INFORMATION SHOWN:
────
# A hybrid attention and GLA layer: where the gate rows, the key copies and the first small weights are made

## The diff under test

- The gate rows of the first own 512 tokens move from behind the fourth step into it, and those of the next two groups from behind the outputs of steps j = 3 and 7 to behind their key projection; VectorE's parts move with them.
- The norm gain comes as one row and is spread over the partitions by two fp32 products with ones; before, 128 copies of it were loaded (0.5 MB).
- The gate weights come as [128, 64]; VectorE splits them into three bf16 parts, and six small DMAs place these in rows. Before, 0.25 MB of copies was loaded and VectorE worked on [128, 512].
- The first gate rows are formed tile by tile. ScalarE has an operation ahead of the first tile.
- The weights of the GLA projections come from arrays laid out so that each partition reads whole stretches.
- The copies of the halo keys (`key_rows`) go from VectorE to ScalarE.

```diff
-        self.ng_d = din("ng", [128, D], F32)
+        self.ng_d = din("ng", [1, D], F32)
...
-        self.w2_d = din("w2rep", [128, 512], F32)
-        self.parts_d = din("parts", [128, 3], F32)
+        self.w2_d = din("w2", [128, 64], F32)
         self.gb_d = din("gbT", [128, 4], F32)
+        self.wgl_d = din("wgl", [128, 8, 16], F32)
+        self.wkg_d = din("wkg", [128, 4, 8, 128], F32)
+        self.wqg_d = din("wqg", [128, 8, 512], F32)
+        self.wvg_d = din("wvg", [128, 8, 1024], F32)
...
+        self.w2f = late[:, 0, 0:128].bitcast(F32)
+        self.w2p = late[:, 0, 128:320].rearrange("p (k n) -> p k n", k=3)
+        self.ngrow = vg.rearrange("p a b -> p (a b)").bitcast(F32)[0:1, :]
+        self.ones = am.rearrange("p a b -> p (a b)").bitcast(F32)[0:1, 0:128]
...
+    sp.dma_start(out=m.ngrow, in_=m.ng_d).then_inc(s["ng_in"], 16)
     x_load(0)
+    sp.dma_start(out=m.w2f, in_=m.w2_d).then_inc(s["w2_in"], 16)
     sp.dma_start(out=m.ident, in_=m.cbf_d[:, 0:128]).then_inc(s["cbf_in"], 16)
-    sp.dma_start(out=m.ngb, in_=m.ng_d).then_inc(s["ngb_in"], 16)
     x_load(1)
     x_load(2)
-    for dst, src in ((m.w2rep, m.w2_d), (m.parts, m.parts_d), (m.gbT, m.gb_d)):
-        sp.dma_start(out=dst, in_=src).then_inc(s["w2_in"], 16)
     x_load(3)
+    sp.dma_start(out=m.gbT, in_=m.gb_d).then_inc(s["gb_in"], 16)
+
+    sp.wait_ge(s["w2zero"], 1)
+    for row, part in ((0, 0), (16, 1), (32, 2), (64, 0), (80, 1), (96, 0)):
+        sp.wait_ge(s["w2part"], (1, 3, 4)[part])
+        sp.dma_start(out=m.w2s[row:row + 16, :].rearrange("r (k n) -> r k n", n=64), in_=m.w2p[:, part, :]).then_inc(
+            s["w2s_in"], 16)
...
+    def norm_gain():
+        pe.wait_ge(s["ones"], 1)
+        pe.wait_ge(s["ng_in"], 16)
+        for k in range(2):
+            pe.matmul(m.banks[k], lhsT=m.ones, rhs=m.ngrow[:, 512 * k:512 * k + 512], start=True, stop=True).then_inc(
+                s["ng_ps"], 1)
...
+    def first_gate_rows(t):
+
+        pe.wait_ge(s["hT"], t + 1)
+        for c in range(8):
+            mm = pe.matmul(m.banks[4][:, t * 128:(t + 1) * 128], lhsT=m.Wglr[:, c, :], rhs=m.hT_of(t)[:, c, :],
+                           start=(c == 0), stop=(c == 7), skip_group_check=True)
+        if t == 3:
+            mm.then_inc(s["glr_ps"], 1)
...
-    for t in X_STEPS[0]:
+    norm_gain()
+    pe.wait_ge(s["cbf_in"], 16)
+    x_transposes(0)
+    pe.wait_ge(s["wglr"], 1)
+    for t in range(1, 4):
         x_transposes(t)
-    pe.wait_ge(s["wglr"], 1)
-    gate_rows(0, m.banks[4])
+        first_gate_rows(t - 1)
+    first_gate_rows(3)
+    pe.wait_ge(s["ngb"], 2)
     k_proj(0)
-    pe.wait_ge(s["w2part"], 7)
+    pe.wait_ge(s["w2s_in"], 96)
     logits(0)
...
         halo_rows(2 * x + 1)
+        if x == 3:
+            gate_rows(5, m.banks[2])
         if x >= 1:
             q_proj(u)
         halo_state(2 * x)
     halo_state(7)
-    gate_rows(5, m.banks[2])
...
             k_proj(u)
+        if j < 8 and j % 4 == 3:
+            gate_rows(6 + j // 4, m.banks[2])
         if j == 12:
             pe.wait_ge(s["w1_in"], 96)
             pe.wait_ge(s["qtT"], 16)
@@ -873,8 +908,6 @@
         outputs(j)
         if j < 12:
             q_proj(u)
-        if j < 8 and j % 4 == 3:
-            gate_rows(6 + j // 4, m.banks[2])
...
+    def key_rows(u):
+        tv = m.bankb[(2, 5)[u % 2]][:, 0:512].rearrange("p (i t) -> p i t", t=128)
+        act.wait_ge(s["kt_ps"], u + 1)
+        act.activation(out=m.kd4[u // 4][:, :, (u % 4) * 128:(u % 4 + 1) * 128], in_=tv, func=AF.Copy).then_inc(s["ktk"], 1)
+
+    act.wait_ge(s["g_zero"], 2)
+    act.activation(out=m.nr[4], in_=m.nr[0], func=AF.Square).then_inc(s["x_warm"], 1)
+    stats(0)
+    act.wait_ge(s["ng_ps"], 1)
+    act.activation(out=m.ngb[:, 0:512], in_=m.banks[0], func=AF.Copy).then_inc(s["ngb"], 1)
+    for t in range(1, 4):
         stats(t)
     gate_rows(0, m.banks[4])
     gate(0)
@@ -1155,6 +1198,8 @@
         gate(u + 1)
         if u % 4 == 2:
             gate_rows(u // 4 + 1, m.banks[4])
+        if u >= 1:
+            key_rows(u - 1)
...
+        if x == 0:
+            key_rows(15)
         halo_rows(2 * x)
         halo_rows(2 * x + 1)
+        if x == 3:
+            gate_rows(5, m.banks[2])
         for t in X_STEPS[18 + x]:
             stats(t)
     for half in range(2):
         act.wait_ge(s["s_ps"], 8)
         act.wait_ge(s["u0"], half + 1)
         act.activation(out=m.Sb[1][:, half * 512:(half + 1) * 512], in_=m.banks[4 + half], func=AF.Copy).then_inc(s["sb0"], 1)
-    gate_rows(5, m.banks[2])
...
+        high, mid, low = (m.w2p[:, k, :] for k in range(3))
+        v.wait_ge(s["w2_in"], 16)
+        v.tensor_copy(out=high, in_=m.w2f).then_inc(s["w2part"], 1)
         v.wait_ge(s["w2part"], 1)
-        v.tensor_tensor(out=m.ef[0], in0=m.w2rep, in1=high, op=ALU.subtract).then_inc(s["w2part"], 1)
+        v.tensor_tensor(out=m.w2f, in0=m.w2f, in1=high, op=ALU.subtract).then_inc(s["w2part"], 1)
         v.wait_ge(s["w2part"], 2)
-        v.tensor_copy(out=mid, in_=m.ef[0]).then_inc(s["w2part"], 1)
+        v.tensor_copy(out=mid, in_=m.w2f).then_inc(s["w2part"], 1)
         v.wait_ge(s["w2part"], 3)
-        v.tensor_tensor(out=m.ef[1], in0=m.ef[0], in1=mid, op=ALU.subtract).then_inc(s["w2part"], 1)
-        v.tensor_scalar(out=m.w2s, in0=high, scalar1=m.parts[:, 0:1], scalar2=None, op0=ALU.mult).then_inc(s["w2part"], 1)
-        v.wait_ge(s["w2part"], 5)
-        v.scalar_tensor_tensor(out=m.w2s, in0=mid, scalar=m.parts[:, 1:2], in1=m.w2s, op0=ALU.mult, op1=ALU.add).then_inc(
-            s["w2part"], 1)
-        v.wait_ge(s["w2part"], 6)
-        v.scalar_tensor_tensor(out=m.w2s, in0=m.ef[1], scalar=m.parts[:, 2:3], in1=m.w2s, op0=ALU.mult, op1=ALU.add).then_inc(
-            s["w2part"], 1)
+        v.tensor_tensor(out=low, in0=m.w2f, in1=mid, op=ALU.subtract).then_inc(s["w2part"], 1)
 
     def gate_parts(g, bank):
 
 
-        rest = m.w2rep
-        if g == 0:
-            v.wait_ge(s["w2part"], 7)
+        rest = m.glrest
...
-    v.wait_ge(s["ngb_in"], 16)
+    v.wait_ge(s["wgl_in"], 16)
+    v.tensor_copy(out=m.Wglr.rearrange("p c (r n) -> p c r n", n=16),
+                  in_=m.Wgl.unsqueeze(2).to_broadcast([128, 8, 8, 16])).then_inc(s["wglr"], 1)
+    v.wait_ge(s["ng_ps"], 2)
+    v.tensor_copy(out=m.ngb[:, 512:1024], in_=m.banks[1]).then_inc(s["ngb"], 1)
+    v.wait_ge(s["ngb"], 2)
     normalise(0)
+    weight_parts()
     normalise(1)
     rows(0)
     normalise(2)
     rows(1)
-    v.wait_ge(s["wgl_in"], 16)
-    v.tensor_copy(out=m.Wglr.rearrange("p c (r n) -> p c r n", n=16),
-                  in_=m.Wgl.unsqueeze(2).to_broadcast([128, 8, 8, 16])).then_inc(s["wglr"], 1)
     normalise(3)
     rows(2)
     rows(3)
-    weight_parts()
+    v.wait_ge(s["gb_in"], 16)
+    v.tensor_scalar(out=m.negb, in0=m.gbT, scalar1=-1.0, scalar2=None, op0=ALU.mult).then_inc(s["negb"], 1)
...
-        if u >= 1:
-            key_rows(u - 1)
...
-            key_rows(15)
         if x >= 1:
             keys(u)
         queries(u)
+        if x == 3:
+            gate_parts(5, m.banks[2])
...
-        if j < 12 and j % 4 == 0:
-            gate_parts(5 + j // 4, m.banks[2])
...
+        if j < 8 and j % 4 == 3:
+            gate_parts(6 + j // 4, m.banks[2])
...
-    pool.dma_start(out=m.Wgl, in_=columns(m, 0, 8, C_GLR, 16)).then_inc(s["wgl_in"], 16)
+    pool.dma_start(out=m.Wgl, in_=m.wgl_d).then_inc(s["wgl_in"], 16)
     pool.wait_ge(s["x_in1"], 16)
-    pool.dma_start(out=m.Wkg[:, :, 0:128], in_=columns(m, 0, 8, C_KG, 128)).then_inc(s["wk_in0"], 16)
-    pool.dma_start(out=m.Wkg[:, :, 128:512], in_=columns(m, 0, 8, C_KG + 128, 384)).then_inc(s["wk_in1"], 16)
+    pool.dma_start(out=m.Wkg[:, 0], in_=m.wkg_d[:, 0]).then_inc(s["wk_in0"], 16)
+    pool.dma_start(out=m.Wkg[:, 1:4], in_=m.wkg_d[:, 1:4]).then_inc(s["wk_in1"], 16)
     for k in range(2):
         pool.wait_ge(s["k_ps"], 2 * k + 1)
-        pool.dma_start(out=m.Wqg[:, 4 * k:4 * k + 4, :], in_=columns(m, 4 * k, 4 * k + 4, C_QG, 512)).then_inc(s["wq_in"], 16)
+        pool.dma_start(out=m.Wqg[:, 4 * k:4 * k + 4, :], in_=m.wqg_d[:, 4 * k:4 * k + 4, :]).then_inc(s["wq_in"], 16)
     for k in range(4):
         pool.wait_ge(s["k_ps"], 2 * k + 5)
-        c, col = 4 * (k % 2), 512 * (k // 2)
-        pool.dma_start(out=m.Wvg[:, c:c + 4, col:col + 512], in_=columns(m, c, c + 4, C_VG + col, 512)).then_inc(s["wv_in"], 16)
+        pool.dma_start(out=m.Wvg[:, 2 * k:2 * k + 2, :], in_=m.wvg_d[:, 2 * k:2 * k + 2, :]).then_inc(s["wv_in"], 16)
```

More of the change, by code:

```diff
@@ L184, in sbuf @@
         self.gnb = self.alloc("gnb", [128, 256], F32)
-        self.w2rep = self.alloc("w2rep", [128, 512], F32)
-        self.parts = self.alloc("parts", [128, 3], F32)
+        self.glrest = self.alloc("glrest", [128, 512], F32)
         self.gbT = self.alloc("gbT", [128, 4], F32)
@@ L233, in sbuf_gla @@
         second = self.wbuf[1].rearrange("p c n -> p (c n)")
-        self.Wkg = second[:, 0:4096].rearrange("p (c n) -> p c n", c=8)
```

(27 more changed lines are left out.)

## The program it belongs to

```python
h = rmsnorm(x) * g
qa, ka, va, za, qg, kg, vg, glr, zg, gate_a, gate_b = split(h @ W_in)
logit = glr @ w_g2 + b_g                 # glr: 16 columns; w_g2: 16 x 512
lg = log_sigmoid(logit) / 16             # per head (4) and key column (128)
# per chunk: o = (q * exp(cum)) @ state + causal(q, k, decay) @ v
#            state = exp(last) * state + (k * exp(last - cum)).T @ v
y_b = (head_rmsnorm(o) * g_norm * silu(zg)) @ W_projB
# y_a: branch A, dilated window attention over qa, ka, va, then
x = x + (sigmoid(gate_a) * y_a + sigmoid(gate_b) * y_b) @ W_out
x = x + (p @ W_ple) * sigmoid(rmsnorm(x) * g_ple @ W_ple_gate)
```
────
A complete answer gives every line of the data that includes "normalise".

     normalise(0)
     normalise(1)
     normalise(2)
     normalise(3)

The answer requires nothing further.